To do: Give the number of lines below with "wpool" in them, leaving out anything else.

Extracted data entries:
—————
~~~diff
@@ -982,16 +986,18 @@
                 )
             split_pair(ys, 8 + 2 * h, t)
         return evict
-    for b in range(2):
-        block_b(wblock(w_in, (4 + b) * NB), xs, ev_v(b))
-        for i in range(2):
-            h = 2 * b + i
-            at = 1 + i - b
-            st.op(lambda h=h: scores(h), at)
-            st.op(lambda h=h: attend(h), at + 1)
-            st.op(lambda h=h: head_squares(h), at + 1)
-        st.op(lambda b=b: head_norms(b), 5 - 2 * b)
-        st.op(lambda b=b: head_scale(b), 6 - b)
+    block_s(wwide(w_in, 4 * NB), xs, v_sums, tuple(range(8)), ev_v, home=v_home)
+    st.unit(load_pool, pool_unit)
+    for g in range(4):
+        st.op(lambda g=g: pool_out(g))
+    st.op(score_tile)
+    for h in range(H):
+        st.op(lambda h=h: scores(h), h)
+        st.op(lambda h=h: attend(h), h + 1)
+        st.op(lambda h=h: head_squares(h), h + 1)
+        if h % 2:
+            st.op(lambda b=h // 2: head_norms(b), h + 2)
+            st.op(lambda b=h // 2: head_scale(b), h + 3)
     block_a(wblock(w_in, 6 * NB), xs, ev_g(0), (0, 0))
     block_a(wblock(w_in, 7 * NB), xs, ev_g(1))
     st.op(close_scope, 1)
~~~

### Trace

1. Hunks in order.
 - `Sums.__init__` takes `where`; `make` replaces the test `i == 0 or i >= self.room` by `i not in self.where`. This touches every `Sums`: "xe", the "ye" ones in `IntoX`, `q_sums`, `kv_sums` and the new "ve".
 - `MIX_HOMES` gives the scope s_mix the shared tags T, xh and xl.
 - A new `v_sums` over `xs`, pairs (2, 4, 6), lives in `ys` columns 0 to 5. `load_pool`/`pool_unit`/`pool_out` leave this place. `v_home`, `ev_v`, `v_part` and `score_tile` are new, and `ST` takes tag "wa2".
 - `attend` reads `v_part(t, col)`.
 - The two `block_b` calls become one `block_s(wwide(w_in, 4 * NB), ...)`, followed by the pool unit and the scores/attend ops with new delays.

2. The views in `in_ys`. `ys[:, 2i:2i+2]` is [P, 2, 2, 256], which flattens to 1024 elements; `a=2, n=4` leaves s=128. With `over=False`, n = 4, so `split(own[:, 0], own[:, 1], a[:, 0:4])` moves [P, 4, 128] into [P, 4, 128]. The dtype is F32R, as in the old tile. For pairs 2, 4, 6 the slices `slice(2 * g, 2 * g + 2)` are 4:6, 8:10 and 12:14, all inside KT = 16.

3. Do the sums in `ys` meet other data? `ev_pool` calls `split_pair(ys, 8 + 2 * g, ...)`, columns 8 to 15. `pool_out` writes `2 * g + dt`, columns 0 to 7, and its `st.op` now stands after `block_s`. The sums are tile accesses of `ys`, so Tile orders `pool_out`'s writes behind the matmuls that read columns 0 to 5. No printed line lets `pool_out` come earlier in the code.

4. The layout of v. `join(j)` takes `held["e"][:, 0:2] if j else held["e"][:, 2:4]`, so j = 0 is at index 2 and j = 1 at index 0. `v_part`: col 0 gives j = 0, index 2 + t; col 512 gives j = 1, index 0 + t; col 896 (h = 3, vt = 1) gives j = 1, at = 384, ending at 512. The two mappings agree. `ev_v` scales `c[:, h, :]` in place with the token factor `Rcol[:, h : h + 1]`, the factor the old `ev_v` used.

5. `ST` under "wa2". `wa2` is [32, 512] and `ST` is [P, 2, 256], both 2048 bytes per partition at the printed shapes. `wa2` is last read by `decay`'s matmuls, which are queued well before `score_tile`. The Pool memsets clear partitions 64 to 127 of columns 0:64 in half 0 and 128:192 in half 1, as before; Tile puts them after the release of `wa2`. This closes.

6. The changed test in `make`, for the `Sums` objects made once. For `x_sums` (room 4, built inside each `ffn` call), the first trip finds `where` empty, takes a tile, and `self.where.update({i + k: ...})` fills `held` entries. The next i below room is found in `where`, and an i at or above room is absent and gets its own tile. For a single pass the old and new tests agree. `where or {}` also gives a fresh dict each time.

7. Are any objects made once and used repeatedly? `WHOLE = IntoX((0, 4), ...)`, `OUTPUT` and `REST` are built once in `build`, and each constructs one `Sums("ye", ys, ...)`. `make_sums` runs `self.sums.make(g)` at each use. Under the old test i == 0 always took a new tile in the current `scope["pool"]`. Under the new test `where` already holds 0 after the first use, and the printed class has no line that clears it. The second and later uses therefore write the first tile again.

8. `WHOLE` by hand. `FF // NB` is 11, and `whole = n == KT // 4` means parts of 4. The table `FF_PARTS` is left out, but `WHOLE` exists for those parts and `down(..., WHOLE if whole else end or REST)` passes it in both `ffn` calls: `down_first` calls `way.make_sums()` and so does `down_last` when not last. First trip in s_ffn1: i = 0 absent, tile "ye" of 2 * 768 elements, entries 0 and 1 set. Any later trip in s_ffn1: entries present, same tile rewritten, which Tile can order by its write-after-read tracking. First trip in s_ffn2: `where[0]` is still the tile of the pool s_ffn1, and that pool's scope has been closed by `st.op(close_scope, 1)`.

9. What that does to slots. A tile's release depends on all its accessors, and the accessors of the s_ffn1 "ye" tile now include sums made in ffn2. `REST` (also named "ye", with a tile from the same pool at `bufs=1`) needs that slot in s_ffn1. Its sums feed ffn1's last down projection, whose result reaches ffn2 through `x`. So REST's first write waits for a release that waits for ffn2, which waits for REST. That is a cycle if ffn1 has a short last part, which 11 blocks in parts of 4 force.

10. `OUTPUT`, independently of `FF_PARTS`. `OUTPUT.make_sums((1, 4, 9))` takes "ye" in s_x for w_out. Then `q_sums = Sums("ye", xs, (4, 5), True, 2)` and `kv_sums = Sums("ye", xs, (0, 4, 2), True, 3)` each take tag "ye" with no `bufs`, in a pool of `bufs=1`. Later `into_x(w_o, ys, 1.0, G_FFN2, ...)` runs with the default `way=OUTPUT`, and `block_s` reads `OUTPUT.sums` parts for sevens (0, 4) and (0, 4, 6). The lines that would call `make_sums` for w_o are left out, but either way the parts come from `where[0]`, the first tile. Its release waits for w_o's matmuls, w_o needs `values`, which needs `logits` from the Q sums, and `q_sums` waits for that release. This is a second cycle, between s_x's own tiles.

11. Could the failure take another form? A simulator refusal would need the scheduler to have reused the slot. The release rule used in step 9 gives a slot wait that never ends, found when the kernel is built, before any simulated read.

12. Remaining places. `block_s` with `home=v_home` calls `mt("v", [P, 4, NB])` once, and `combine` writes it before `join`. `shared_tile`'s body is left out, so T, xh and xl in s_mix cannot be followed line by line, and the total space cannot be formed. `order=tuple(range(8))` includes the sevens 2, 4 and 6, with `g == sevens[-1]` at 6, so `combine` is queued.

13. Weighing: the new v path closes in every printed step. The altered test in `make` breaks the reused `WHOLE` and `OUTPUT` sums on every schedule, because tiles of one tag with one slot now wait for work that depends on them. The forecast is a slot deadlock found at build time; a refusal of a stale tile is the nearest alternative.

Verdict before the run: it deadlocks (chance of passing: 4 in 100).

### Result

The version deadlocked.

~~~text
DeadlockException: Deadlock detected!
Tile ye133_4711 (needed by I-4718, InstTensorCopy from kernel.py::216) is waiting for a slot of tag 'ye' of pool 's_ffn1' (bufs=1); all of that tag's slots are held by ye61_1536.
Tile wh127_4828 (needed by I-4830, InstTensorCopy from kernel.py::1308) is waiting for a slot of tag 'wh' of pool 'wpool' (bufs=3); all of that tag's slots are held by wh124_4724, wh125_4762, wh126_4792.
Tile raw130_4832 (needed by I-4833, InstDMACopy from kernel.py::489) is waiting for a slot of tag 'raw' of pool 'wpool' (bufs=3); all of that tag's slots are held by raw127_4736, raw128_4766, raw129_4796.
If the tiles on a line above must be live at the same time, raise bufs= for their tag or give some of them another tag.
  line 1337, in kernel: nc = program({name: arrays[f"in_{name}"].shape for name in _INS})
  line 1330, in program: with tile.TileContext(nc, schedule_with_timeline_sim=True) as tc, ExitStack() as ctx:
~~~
—————
Finished exercise: 2